Every line from the one containing "3. Why the old" to the one containing "5. Silu of z=7" in the records below, both included, must be set down exactly, and no other line.
- - -
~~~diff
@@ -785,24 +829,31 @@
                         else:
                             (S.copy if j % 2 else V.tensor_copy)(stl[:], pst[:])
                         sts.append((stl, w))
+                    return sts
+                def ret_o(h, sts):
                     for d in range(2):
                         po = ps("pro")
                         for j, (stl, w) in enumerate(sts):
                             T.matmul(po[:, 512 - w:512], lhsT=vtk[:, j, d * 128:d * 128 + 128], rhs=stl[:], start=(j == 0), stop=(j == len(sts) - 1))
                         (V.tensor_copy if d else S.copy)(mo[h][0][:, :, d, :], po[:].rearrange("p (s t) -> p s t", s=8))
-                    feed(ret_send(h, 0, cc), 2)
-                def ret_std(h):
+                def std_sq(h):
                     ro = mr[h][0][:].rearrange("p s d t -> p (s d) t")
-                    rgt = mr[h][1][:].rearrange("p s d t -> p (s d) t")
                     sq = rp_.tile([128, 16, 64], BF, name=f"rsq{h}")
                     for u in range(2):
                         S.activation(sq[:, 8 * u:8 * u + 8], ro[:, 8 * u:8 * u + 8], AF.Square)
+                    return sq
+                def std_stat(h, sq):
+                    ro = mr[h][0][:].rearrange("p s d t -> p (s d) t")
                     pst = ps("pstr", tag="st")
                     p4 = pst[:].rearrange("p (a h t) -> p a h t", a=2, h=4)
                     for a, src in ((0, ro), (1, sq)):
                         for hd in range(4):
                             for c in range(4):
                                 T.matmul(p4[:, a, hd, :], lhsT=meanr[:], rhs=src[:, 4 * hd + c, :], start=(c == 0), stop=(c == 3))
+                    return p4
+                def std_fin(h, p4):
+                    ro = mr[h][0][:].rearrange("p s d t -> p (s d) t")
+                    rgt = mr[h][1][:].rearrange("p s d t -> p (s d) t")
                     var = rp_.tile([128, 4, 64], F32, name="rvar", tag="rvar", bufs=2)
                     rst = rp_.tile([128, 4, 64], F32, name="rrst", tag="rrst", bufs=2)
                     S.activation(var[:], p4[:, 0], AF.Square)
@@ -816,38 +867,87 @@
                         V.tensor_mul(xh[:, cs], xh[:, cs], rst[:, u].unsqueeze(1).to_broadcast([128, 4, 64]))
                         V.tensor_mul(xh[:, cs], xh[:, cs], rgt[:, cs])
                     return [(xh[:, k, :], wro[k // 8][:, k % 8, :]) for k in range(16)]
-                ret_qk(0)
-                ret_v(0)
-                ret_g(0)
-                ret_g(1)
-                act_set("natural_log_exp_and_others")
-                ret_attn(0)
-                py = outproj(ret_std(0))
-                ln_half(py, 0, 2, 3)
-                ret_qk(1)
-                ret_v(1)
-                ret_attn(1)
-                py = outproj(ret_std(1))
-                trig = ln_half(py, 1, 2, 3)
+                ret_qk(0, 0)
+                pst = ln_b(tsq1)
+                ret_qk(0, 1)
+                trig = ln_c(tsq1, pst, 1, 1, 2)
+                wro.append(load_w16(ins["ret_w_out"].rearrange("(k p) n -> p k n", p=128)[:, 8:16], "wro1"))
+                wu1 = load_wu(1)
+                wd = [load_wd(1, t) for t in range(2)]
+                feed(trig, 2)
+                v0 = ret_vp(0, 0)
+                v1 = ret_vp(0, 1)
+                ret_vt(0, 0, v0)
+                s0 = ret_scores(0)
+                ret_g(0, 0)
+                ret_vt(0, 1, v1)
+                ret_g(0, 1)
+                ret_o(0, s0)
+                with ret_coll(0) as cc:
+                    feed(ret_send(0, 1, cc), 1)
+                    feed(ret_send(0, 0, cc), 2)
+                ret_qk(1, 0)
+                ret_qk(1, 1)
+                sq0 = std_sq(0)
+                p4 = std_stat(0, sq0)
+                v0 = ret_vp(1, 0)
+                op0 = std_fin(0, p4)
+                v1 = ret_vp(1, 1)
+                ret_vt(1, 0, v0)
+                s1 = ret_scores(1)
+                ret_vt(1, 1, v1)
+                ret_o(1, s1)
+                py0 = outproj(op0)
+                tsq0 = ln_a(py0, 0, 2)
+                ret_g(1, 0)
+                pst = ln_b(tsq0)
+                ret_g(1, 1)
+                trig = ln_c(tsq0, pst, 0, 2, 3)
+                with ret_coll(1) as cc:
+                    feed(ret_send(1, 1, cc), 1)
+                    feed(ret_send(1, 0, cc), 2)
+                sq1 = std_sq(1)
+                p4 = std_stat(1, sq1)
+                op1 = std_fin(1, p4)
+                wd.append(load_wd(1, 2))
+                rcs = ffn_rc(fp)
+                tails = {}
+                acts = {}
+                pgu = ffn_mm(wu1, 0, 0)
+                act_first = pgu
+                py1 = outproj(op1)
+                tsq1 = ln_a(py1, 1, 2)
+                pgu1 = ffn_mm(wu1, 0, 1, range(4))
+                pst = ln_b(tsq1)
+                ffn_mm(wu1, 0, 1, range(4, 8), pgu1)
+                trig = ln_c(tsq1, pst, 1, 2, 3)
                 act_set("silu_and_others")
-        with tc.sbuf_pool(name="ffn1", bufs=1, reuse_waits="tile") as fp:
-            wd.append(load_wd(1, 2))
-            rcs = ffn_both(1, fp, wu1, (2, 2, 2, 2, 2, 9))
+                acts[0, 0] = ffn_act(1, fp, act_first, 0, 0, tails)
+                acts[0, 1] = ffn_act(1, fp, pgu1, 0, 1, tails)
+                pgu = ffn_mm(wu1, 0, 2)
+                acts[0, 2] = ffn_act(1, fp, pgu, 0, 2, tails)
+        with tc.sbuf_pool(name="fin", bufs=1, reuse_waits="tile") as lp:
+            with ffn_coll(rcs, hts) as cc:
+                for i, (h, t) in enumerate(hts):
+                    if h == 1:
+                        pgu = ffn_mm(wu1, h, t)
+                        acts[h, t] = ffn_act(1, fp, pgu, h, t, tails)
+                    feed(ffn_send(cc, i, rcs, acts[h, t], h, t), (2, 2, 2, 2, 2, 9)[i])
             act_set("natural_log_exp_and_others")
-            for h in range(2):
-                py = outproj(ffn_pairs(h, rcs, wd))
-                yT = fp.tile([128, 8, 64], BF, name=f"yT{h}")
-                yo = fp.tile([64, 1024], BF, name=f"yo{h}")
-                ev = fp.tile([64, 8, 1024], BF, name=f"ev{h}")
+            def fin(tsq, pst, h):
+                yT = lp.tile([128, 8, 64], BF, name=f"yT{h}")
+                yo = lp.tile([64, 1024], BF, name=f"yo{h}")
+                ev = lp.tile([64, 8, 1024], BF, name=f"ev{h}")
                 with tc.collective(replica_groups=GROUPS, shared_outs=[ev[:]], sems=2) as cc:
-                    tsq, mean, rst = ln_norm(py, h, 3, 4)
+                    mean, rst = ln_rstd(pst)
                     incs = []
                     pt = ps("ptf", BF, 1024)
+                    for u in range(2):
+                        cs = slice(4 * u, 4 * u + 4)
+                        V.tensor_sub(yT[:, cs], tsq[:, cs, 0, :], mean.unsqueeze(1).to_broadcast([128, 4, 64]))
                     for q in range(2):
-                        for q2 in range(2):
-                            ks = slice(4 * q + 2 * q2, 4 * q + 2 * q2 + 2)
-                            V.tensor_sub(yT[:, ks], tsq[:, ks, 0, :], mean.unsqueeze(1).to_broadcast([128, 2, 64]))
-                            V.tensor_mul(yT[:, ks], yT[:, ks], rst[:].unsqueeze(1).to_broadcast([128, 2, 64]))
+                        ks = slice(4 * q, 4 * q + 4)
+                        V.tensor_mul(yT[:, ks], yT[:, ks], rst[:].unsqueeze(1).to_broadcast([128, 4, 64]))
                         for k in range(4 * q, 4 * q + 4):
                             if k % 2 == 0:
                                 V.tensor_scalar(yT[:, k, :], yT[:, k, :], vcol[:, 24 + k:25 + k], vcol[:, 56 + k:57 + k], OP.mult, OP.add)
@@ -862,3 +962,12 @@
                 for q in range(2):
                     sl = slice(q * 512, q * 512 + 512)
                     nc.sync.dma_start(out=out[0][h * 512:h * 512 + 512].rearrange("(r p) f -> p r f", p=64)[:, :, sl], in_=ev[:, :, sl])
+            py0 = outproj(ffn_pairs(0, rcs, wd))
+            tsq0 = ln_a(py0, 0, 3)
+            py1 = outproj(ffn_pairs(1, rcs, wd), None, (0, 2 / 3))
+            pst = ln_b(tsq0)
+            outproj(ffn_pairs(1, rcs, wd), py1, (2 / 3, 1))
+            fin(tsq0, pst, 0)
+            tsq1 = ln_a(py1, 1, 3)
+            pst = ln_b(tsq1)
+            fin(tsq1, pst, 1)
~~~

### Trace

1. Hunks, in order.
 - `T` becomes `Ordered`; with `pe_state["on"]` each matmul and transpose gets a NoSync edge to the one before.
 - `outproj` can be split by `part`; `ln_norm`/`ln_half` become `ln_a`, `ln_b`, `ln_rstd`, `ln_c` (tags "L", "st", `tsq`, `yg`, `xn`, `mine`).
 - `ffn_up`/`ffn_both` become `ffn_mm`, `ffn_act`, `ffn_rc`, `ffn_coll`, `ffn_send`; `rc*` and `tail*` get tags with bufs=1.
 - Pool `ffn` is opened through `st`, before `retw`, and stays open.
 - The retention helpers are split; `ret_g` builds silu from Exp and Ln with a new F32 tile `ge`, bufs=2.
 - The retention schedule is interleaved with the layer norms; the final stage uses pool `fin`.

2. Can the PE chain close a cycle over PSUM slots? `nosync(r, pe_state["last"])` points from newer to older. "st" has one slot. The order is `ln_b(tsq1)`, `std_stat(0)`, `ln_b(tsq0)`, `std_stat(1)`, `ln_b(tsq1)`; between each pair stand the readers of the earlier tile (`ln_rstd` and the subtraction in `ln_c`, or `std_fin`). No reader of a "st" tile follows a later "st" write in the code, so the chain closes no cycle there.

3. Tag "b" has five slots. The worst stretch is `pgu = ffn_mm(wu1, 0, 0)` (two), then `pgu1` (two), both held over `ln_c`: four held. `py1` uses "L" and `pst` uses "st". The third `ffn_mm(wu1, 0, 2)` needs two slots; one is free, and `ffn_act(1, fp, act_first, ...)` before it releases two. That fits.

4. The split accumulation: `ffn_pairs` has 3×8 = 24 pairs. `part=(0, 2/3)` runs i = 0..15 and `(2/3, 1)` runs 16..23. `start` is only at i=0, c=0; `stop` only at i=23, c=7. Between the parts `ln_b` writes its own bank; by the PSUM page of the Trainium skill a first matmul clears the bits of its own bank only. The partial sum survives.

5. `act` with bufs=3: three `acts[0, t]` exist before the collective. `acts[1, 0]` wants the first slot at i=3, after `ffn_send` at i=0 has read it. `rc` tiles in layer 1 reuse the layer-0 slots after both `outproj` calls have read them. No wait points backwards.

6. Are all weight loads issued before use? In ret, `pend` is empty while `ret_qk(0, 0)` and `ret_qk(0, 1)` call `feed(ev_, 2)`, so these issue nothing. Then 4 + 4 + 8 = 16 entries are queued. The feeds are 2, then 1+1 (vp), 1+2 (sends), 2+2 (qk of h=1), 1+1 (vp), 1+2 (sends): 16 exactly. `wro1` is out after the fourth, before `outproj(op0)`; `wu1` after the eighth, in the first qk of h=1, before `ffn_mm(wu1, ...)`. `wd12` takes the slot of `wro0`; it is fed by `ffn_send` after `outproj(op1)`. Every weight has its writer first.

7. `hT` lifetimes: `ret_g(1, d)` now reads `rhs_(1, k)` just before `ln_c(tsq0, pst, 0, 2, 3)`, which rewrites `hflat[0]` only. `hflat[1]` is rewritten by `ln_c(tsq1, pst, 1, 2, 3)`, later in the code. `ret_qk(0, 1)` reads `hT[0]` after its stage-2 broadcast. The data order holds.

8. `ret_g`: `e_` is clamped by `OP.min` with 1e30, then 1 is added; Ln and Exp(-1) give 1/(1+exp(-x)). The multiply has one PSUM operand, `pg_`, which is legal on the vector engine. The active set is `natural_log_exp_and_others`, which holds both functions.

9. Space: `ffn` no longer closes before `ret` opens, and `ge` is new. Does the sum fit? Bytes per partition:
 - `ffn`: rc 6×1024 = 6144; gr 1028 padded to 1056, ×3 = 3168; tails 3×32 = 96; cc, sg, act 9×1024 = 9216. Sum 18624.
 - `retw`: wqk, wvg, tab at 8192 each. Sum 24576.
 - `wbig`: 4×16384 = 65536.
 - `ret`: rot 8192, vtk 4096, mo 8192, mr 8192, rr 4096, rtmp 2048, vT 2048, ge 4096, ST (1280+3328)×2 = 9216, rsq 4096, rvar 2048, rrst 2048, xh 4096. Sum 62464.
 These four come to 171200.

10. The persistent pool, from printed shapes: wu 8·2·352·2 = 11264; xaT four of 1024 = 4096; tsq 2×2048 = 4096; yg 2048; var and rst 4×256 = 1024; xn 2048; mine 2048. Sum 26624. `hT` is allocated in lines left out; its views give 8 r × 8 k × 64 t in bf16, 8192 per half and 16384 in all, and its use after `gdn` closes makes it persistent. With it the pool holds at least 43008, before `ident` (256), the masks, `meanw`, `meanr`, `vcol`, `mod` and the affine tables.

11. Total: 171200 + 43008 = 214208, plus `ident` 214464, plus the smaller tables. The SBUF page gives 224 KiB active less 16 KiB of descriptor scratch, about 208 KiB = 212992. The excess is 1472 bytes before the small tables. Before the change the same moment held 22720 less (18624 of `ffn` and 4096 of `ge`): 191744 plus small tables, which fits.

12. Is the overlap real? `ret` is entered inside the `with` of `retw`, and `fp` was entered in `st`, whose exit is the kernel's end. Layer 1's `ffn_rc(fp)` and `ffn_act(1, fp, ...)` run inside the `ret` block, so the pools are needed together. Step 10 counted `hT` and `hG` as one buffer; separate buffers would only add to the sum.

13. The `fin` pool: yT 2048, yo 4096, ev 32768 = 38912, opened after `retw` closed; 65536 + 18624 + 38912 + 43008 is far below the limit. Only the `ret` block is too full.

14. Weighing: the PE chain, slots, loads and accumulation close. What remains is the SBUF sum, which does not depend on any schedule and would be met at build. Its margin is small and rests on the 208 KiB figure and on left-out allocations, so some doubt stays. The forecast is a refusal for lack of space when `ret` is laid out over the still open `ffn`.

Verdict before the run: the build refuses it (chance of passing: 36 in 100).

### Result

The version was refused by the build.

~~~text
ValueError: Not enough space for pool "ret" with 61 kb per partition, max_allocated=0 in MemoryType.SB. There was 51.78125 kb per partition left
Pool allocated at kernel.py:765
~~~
- - -
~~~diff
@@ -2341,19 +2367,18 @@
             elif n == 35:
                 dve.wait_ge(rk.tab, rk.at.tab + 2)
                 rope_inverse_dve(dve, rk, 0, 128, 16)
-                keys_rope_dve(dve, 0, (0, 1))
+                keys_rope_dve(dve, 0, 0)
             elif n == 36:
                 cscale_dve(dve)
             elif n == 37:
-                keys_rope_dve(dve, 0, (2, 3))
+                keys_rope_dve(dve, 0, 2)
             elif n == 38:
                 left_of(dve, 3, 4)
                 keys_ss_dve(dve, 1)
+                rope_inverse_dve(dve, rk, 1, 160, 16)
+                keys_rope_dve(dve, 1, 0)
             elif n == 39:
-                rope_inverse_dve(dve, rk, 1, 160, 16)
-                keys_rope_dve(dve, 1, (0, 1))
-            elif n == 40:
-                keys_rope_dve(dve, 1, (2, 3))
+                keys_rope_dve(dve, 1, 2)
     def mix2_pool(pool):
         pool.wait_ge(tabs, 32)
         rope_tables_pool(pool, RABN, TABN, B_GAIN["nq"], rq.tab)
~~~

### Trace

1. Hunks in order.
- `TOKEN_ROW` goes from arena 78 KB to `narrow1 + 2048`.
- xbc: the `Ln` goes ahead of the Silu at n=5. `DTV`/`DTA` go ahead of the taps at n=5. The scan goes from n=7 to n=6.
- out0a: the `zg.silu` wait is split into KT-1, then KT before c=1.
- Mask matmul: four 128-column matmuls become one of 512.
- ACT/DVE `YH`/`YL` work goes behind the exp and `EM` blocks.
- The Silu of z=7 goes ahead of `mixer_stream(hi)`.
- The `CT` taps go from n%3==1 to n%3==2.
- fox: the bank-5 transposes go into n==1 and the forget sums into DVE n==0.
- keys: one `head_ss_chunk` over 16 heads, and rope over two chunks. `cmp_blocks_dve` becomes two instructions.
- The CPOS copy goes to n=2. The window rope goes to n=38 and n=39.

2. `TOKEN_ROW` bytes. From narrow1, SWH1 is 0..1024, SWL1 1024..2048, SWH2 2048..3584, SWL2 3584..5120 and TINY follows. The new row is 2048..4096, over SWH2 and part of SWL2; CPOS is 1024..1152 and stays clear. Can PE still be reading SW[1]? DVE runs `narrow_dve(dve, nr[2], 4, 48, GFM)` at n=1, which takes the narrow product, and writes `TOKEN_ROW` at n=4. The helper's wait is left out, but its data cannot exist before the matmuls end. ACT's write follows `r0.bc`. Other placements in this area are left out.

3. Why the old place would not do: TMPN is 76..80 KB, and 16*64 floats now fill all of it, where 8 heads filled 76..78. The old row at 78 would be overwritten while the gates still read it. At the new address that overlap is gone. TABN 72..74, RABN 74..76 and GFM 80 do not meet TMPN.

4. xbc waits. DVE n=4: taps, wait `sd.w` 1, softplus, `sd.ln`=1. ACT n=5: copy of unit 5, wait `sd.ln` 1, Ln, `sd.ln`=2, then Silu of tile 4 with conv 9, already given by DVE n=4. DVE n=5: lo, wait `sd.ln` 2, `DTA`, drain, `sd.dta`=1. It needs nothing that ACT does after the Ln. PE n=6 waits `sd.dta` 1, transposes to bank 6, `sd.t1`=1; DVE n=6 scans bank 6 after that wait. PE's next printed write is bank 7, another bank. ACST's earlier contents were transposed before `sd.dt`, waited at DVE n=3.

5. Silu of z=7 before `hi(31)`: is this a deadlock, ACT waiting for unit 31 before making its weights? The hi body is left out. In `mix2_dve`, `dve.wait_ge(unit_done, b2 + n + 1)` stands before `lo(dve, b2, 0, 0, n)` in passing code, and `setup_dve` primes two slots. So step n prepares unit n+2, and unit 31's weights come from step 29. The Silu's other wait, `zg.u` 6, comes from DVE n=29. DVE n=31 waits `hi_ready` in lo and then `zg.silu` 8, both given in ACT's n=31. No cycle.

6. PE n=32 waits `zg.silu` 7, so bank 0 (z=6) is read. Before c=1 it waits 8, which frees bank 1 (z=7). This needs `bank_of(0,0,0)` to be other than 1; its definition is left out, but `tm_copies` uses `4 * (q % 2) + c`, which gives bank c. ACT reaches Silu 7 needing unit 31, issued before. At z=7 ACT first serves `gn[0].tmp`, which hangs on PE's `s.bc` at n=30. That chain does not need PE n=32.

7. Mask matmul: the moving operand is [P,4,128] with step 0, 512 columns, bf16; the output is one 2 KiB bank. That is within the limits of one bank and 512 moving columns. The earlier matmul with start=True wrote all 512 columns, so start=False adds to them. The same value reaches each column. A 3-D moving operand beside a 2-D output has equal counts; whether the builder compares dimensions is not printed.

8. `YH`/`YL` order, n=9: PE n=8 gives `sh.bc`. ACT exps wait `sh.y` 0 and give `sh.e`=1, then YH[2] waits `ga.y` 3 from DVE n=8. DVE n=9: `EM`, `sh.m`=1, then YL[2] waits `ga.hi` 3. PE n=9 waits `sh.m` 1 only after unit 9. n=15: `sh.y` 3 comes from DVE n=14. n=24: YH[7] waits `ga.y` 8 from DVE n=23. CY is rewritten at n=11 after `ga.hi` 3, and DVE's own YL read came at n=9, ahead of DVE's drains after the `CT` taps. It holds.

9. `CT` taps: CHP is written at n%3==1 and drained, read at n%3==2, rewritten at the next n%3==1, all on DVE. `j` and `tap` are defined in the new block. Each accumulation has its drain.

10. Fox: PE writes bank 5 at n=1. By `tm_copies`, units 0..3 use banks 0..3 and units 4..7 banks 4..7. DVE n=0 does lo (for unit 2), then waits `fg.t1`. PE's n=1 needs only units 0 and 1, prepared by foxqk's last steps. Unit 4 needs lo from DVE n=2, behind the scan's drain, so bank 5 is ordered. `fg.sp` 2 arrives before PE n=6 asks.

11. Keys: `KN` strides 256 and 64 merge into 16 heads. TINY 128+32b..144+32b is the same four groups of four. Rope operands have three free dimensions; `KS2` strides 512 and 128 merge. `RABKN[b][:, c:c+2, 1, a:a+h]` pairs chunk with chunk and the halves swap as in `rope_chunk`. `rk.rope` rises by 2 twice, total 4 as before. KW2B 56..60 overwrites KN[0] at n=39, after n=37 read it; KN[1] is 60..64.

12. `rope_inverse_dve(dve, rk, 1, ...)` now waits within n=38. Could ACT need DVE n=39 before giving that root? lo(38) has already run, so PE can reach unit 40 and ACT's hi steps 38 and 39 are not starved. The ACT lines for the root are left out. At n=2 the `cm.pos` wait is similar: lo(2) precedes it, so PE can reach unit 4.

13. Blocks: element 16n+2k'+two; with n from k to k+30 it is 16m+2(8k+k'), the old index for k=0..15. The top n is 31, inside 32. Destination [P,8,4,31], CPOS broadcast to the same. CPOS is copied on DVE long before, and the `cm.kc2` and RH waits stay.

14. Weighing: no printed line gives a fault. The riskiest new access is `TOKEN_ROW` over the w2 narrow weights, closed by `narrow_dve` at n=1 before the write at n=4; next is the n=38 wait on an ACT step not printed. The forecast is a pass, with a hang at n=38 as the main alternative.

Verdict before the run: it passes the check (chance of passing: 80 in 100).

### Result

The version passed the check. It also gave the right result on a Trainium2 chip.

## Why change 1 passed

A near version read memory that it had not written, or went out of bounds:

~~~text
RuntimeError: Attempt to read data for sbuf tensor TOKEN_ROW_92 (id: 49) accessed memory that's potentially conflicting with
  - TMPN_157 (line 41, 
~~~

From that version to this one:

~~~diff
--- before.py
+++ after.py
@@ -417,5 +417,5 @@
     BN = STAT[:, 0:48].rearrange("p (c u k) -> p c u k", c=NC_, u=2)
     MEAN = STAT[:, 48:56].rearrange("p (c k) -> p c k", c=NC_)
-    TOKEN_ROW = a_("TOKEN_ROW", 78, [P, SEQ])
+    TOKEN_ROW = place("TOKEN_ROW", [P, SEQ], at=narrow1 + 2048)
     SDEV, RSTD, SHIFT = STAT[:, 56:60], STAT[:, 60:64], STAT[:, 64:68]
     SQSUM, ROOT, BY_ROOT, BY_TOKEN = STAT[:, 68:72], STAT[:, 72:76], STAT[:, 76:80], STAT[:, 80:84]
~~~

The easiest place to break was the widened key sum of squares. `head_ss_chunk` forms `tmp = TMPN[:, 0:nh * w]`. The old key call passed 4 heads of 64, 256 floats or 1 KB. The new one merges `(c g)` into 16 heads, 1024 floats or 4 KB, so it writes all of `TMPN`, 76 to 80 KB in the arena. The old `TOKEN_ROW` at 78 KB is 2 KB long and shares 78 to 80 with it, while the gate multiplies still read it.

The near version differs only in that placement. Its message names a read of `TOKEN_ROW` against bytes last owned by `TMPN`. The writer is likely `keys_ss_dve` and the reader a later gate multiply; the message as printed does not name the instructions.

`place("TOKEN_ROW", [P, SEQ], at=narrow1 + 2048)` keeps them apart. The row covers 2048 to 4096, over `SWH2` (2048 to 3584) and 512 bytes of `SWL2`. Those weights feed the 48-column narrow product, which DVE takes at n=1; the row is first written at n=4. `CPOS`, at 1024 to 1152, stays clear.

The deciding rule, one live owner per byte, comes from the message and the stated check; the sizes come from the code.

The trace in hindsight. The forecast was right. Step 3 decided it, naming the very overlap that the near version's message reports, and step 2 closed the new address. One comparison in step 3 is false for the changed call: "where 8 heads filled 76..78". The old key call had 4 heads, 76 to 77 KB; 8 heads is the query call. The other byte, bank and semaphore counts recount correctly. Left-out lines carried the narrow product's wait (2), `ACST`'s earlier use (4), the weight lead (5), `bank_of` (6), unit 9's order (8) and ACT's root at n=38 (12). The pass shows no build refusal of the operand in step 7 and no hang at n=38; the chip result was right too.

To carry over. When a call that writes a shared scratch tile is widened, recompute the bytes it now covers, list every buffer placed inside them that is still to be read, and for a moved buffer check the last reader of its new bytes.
- - -
* _RESULT OF THIS EXERCISE_:
3. Why the old place would not do: TMPN is 76..80 KB, and 16*64 floats now fill all of it, where 8 heads filled 76..78. The old row at 78 would be overwritten while the gates still read it. At the new address that overlap is gone. TABN 72..74, RABN 74..76 and GFM 80 do not meet TMPN.

4. xbc waits. DVE n=4: taps, wait `sd.w` 1, softplus, `sd.ln`=1. ACT n=5: copy of unit 5, wait `sd.ln` 1, Ln, `sd.ln`=2, then Silu of tile 4 with conv 9, already given by DVE n=4. DVE n=5: lo, wait `sd.ln` 2, `DTA`, drain, `sd.dta`=1. It needs nothing that ACT does after the Ln. PE n=6 waits `sd.dta` 1, transposes to bank 6, `sd.t1`=1; DVE n=6 scans bank 6 after that wait. PE's next printed write is bank 7, another bank. ACST's earlier contents were transposed before `sd.dt`, waited at DVE n=3.

5. Silu of z=7 before `hi(31)`: is this a deadlock, ACT waiting for unit 31 before making its weights? The hi body is left out. In `mix2_dve`, `dve.wait_ge(unit_done, b2 + n + 1)` stands before `lo(dve, b2, 0, 0, n)` in passing code, and `setup_dve` primes two slots. So step n prepares unit n+2, and unit 31's weights come from step 29. The Silu's other wait, `zg.u` 6, comes from DVE n=29. DVE n=31 waits `hi_ready` in lo and then `zg.silu` 8, both given in ACT's n=31. No cycle.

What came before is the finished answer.